• _What the task asks_: Using the data beneath, show every line that includes the word "kept".

Source data
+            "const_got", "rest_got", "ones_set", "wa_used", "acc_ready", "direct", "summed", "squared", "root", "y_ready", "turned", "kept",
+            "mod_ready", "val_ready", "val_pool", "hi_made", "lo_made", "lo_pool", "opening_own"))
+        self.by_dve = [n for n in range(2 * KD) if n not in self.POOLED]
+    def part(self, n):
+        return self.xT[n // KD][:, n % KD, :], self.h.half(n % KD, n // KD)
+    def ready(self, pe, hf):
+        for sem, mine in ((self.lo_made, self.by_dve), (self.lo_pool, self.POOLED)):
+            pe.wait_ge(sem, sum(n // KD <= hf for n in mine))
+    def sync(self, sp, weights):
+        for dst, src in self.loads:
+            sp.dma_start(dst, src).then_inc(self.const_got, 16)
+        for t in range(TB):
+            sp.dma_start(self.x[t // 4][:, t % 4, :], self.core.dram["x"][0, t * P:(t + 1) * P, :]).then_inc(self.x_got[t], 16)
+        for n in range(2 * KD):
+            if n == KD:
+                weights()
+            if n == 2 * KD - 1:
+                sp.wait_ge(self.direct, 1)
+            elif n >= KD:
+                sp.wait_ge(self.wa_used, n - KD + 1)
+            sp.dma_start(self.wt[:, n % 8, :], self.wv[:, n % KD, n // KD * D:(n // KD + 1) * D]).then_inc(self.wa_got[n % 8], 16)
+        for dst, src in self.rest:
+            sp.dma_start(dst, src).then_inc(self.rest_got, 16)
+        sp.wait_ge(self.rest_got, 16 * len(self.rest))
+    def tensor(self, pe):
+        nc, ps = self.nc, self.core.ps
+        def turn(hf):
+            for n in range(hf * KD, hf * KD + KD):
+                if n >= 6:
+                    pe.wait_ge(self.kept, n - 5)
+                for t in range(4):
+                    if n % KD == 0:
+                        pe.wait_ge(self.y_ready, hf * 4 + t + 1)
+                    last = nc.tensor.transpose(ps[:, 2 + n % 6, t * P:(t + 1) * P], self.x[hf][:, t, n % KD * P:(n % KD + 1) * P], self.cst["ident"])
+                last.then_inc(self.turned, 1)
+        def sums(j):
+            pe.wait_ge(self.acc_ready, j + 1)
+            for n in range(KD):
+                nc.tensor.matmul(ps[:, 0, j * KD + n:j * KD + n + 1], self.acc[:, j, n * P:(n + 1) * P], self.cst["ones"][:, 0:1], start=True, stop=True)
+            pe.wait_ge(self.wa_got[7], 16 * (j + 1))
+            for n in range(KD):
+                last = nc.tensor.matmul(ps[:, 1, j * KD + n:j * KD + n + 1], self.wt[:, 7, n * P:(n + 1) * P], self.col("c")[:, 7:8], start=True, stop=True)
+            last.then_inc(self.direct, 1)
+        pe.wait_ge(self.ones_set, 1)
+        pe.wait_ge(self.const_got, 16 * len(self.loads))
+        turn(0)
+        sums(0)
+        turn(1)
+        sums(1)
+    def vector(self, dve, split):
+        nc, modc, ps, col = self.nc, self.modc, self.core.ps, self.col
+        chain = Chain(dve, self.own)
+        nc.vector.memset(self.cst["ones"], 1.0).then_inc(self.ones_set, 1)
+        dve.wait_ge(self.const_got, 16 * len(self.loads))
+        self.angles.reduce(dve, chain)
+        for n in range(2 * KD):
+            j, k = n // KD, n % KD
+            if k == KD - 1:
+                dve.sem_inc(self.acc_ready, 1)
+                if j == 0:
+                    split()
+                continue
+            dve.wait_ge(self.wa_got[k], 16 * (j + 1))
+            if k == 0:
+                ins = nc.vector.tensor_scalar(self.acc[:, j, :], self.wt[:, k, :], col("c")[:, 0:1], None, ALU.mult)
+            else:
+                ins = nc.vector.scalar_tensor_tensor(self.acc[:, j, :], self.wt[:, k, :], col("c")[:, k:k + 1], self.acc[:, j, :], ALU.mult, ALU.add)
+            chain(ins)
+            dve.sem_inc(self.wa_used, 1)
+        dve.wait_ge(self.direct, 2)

• _Result of the exercise_:
+            "const_got", "rest_got", "ones_set", "wa_used", "acc_ready", "direct", "summed", "squared", "root", "y_ready", "turned", "kept",
+                    pe.wait_ge(self.kept, n - 5)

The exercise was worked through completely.